_TASK REQUIREMENTS:_ In the entries below, how many lines contain "groups"? Answer with the number and nothing else.

────

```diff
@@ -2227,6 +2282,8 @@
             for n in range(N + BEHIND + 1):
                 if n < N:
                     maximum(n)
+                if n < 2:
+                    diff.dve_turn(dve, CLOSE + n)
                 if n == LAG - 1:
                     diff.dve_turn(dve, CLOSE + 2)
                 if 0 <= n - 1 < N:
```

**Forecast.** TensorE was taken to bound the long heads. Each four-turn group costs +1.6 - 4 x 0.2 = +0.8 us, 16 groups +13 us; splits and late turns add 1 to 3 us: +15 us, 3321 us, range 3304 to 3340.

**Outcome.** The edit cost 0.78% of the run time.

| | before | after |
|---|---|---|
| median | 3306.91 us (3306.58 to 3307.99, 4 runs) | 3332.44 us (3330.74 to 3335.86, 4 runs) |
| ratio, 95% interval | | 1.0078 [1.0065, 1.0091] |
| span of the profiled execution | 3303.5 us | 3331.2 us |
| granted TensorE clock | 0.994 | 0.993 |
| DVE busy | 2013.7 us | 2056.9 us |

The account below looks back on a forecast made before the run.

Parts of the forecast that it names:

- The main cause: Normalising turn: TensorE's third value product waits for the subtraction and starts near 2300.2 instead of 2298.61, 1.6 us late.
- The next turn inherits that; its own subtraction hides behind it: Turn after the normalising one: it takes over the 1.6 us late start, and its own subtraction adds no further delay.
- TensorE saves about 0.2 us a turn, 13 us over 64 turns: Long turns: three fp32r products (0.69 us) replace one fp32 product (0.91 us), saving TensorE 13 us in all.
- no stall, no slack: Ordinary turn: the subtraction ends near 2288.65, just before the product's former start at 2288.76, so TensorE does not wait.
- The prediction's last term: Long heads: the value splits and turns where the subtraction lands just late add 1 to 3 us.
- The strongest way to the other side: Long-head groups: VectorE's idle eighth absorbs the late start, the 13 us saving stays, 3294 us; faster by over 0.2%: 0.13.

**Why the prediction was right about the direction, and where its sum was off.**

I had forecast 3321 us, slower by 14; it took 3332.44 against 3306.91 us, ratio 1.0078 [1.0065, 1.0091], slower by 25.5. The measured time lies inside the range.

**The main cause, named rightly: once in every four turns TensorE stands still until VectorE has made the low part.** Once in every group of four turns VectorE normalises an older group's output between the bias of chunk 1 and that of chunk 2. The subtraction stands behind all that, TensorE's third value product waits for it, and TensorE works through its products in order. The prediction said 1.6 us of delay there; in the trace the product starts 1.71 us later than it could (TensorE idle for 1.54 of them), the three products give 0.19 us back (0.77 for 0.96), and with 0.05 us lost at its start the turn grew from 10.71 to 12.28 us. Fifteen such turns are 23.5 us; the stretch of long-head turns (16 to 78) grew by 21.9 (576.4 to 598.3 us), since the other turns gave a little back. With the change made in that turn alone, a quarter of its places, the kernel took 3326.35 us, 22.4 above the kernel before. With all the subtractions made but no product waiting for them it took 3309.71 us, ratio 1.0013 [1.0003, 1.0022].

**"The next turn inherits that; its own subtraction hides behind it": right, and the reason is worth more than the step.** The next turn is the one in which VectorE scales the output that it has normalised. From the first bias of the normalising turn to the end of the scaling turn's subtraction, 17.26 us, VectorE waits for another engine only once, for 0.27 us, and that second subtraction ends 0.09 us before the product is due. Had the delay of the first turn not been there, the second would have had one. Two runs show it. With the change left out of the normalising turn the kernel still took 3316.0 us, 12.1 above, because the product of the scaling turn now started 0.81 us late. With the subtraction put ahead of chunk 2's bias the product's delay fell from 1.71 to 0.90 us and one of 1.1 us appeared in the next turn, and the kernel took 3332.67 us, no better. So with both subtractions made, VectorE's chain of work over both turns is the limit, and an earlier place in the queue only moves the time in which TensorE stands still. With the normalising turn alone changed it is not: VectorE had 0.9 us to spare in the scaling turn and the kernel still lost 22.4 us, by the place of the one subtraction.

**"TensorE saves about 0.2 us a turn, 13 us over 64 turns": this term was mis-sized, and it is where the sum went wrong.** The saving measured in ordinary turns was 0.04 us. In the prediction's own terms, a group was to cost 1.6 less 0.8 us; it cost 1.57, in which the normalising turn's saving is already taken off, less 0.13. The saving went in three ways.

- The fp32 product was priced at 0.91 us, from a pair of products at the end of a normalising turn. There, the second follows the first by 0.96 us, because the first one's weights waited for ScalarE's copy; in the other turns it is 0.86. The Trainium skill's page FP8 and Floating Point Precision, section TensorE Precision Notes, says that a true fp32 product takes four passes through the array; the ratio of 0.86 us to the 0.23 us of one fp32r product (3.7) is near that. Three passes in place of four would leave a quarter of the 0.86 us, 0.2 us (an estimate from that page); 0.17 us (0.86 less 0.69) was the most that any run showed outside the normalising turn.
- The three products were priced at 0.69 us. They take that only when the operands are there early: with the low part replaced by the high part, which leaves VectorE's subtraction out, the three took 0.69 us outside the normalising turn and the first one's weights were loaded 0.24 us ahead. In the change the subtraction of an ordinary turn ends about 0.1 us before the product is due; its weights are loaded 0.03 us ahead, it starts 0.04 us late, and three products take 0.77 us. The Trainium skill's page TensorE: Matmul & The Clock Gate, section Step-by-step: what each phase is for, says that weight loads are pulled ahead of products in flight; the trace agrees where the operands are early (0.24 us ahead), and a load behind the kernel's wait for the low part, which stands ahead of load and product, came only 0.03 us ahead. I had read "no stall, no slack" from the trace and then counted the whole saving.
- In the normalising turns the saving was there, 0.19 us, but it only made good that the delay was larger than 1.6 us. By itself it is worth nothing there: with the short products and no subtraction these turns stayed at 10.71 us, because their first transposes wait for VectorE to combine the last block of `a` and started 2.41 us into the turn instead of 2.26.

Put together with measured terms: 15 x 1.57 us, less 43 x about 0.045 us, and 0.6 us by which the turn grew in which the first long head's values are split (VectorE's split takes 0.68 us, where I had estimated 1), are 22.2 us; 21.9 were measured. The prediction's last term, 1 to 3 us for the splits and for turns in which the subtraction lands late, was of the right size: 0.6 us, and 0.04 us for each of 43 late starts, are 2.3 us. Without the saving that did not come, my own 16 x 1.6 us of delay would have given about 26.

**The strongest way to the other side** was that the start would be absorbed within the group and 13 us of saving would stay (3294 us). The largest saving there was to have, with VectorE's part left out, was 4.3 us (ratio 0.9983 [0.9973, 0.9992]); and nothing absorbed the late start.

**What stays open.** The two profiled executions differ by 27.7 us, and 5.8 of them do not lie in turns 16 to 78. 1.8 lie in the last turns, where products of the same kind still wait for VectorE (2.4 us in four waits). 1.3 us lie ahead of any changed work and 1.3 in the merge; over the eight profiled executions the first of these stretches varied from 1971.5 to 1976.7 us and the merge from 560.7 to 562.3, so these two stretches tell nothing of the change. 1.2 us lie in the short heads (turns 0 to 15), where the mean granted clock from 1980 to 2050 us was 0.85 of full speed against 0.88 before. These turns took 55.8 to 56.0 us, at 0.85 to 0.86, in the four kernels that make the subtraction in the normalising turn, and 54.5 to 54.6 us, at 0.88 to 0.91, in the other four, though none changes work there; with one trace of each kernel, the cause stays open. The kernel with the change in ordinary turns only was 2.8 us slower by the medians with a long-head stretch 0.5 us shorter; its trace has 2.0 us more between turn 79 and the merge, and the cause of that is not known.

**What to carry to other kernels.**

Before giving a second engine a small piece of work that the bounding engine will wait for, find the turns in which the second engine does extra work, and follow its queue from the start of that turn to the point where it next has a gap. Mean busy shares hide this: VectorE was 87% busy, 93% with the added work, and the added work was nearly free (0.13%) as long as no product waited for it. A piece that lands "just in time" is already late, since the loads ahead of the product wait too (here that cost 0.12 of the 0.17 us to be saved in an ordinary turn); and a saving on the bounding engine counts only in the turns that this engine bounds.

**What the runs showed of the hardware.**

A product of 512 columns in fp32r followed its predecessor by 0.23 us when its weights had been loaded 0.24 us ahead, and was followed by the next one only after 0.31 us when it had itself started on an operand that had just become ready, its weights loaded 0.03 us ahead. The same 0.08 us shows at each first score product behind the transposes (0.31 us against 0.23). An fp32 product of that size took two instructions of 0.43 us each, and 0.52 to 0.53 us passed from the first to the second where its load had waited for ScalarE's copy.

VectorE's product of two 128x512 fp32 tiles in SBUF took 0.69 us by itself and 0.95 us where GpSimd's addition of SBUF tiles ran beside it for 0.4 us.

────

_REPLY:_ 2